For each entry in the listing, produce an exact copy.
┄┄┄┄┄┄
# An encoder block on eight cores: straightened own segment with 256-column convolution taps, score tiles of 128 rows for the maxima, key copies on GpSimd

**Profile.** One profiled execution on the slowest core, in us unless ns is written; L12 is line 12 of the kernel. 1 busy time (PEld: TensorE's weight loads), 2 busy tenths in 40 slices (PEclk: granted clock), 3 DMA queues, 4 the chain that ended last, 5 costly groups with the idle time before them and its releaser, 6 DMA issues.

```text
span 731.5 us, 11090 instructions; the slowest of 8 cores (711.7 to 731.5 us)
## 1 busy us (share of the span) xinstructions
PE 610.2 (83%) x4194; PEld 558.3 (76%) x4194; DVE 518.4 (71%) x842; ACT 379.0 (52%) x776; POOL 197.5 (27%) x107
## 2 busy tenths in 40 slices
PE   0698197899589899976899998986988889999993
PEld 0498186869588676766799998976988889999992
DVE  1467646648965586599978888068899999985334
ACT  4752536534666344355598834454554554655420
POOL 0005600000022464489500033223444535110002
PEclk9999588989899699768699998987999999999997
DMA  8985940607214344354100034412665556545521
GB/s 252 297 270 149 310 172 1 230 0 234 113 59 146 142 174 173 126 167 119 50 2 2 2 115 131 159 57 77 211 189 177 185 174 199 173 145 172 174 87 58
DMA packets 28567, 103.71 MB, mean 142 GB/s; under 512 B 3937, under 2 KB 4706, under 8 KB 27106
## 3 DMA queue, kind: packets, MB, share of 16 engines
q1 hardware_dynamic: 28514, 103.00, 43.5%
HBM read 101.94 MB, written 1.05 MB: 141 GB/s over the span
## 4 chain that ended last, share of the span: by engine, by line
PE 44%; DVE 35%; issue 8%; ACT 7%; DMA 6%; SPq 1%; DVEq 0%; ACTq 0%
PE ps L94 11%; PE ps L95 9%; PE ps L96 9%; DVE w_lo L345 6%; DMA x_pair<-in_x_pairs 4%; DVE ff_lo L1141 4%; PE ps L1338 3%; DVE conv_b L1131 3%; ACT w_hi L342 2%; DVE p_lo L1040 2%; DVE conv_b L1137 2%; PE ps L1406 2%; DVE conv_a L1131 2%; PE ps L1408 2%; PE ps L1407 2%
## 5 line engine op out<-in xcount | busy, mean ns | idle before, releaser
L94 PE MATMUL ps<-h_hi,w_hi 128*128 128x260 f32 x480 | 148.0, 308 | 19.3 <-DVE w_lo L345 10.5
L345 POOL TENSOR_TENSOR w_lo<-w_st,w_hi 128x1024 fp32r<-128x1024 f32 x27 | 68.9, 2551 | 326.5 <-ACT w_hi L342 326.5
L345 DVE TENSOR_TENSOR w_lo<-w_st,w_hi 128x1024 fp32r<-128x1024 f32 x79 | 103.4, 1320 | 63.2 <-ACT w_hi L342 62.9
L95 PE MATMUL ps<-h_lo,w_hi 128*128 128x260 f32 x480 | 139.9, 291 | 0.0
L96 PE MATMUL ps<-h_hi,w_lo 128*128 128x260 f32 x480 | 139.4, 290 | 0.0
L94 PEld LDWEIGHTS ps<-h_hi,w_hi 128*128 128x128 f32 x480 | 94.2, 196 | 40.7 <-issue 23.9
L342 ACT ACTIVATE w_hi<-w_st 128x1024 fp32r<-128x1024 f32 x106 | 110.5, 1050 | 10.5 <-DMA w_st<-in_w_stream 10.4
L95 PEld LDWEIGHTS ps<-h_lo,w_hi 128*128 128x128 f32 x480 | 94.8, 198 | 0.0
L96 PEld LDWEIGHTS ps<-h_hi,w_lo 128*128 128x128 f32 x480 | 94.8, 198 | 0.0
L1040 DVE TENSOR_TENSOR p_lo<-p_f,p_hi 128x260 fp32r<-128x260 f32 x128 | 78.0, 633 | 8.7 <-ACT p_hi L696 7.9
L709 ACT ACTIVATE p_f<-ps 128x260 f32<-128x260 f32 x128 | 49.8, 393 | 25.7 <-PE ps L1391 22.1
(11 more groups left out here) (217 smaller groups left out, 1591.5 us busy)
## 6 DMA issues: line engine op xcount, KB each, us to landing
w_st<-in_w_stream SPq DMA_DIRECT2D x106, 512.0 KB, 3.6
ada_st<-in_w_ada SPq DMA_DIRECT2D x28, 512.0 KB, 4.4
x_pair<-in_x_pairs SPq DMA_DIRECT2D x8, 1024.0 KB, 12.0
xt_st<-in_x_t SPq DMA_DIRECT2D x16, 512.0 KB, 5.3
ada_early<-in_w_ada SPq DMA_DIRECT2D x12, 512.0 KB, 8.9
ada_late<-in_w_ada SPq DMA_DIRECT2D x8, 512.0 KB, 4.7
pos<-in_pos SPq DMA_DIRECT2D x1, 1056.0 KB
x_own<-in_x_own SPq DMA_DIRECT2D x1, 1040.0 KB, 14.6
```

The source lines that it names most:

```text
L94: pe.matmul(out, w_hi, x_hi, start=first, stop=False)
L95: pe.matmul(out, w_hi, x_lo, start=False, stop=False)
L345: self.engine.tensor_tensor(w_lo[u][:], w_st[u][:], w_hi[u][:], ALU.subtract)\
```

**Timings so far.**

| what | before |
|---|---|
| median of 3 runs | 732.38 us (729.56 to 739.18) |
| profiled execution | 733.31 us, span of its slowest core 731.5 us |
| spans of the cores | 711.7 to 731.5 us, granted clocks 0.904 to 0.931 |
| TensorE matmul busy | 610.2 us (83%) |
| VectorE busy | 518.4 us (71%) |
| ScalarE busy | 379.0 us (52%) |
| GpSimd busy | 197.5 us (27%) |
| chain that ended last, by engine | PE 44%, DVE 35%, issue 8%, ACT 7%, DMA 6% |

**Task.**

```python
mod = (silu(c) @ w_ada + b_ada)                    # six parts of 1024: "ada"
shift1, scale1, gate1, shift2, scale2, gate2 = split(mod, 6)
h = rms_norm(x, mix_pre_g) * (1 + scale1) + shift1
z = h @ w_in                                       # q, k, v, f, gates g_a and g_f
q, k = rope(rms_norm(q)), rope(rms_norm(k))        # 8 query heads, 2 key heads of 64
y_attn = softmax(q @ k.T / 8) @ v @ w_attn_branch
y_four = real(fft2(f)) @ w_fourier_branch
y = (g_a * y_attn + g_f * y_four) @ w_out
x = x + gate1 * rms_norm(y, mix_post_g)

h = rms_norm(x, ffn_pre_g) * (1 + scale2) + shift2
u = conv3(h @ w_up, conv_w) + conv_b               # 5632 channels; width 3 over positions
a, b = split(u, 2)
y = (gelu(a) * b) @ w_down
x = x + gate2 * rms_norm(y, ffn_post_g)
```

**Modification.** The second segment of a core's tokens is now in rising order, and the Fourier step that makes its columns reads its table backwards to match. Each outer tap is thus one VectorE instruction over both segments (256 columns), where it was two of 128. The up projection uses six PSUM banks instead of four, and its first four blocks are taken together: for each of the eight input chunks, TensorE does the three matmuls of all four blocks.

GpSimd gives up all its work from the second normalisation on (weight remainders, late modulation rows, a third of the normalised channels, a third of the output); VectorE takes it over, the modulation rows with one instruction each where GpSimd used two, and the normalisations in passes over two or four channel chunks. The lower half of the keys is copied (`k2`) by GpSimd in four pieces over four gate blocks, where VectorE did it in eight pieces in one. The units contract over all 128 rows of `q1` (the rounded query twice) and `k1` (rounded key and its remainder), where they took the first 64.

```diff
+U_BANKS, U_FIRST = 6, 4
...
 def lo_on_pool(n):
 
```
┄┄┄┄┄┄
* Response for this exercise
# An encoder block on eight cores: straightened own segment with 256-column convolution taps, score tiles of 128 rows for the maxima, key copies on GpSimd

**Profile.** One profiled execution on the slowest core, in us unless ns is written; L12 is line 12 of the kernel. 1 busy time (PEld: TensorE's weight loads), 2 busy tenths in 40 slices (PEclk: granted clock), 3 DMA queues, 4 the chain that ended last, 5 costly groups with the idle time before them and its releaser, 6 DMA issues.

```text
span 731.5 us, 11090 instructions; the slowest of 8 cores (711.7 to 731.5 us)
## 1 busy us (share of the span) xinstructions
PE 610.2 (83%) x4194; PEld 558.3 (76%) x4194; DVE 518.4 (71%) x842; ACT 379.0 (52%) x776; POOL 197.5 (27%) x107
## 2 busy tenths in 40 slices
PE   0698197899589899976899998986988889999993
PEld 0498186869588676766799998976988889999992
DVE  1467646648965586599978888068899999985334
ACT  4752536534666344355598834454554554655420
POOL 0005600000022464489500033223444535110002
PEclk9999588989899699768699998987999999999997
DMA  8985940607214344354100034412665556545521
GB/s 252 297 270 149 310 172 1 230 0 234 113 59 146 142 174 173 126 167 119 50 2 2 2 115 131 159 57 77 211 189 177 185 174 199 173 145 172 174 87 58
DMA packets 28567, 103.71 MB, mean 142 GB/s; under 512 B 3937, under 2 KB 4706, under 8 KB 27106
## 3 DMA queue, kind: packets, MB, share of 16 engines
q1 hardware_dynamic: 28514, 103.00, 43.5%
HBM read 101.94 MB, written 1.05 MB: 141 GB/s over the span
## 4 chain that ended last, share of the span: by engine, by line
PE 44%; DVE 35%; issue 8%; ACT 7%; DMA 6%; SPq 1%; DVEq 0%; ACTq 0%
PE ps L94 11%; PE ps L95 9%; PE ps L96 9%; DVE w_lo L345 6%; DMA x_pair<-in_x_pairs 4%; DVE ff_lo L1141 4%; PE ps L1338 3%; DVE conv_b L1131 3%; ACT w_hi L342 2%; DVE p_lo L1040 2%; DVE conv_b L1137 2%; PE ps L1406 2%; DVE conv_a L1131 2%; PE ps L1408 2%; PE ps L1407 2%
## 5 line engine op out<-in xcount | busy, mean ns | idle before, releaser
L94 PE MATMUL ps<-h_hi,w_hi 128*128 128x260 f32 x480 | 148.0, 308 | 19.3 <-DVE w_lo L345 10.5
L345 POOL TENSOR_TENSOR w_lo<-w_st,w_hi 128x1024 fp32r<-128x1024 f32 x27 | 68.9, 2551 | 326.5 <-ACT w_hi L342 326.5
L345 DVE TENSOR_TENSOR w_lo<-w_st,w_hi 128x1024 fp32r<-128x1024 f32 x79 | 103.4, 1320 | 63.2 <-ACT w_hi L342 62.9
L95 PE MATMUL ps<-h_lo,w_hi 128*128 128x260 f32 x480 | 139.9, 291 | 0.0
L96 PE MATMUL ps<-h_hi,w_lo 128*128 128x260 f32 x480 | 139.4, 290 | 0.0
L94 PEld LDWEIGHTS ps<-h_hi,w_hi 128*128 128x128 f32 x480 | 94.2, 196 | 40.7 <-issue 23.9
L342 ACT ACTIVATE w_hi<-w_st 128x1024 fp32r<-128x1024 f32 x106 | 110.5, 1050 | 10.5 <-DMA w_st<-in_w_stream 10.4
L95 PEld LDWEIGHTS ps<-h_lo,w_hi 128*128 128x128 f32 x480 | 94.8, 198 | 0.0
L96 PEld LDWEIGHTS ps<-h_hi,w_lo 128*128 128x128 f32 x480 | 94.8, 198 | 0.0
L1040 DVE TENSOR_TENSOR p_lo<-p_f,p_hi 128x260 fp32r<-128x260 f32 x128 | 78.0, 633 | 8.7 <-ACT p_hi L696 7.9
L709 ACT ACTIVATE p_f<-ps 128x260 f32<-128x260 f32 x128 | 49.8, 393 | 25.7 <-PE ps L1391 22.1
(11 more groups left out here) (217 smaller groups left out, 1591.5 us busy)
## 6 DMA issues: line engine op xcount, KB each, us to landing
w_st<-in_w_stream SPq DMA_DIRECT2D x106, 512.0 KB, 3.6
ada_st<-in_w_ada SPq DMA_DIRECT2D x28, 512.0 KB, 4.4
x_pair<-in_x_pairs SPq DMA_DIRECT2D x8, 1024.0 KB, 12.0
xt_st<-in_x_t SPq DMA_DIRECT2D x16, 512.0 KB, 5.3
ada_early<-in_w_ada SPq DMA_DIRECT2D x12, 512.0 KB, 8.9
ada_late<-in_w_ada SPq DMA_DIRECT2D x8, 512.0 KB, 4.7
pos<-in_pos SPq DMA_DIRECT2D x1, 1056.0 KB
x_own<-in_x_own SPq DMA_DIRECT2D x1, 1040.0 KB, 14.6
```

The source lines that it names most:

```text
L94: pe.matmul(out, w_hi, x_hi, start=first, stop=False)
L95: pe.matmul(out, w_hi, x_lo, start=False, stop=False)
L345: self.engine.tensor_tensor(w_lo[u][:], w_st[u][:], w_hi[u][:], ALU.subtract)\
```

**Timings so far.**

| what | before |
|---|---|
| median of 3 runs | 732.38 us (729.56 to 739.18) |
| profiled execution | 733.31 us, span of its slowest core 731.5 us |
| spans of the cores | 711.7 to 731.5 us, granted clocks 0.904 to 0.931 |
| TensorE matmul busy | 610.2 us (83%) |
| VectorE busy | 518.4 us (71%) |
| ScalarE busy | 379.0 us (52%) |
| GpSimd busy | 197.5 us (27%) |
| chain that ended last, by engine | PE 44%, DVE 35%, issue 8%, ACT 7%, DMA 6% |

**Task.**

```python
mod = (silu(c) @ w_ada + b_ada)                    # six parts of 1024: "ada"
shift1, scale1, gate1, shift2, scale2, gate2 = split(mod, 6)
h = rms_norm(x, mix_pre_g) * (1 + scale1) + shift1
z = h @ w_in                                       # q, k, v, f, gates g_a and g_f
q, k = rope(rms_norm(q)), rope(rms_norm(k))        # 8 query heads, 2 key heads of 64
y_attn = softmax(q @ k.T / 8) @ v @ w_attn_branch
y_four = real(fft2(f)) @ w_fourier_branch
y = (g_a * y_attn + g_f * y_four) @ w_out
x = x + gate1 * rms_norm(y, mix_post_g)

h = rms_norm(x, ffn_pre_g) * (1 + scale2) + shift2
u = conv3(h @ w_up, conv_w) + conv_b               # 5632 channels; width 3 over positions
a, b = split(u, 2)
y = (gelu(a) * b) @ w_down
x = x + gate2 * rms_norm(y, ffn_post_g)
```

**Modification.** The second segment of a core's tokens is now in rising order, and the Fourier step that makes its columns reads its table backwards to match. Each outer tap is thus one VectorE instruction over both segments (256 columns), where it was two of 128. The up projection uses six PSUM banks instead of four, and its first four blocks are taken together: for each of the eight input chunks, TensorE does the three matmuls of all four blocks.

GpSimd gives up all its work from the second normalisation on (weight remainders, late modulation rows, a third of the normalised channels, a third of the output); VectorE takes it over, the modulation rows with one instruction each where GpSimd used two, and the normalisations in passes over two or four channel chunks. The lower half of the keys is copied (`k2`) by GpSimd in four pieces over four gate blocks, where VectorE did it in eight pieces in one. The units contract over all 128 rows of `q1` (the rounded query twice) and `k1` (rounded key and its remainder), where they took the first 64.

```diff
+U_BANKS, U_FIRST = 6, 4
...
 def lo_on_pool(n):
 
```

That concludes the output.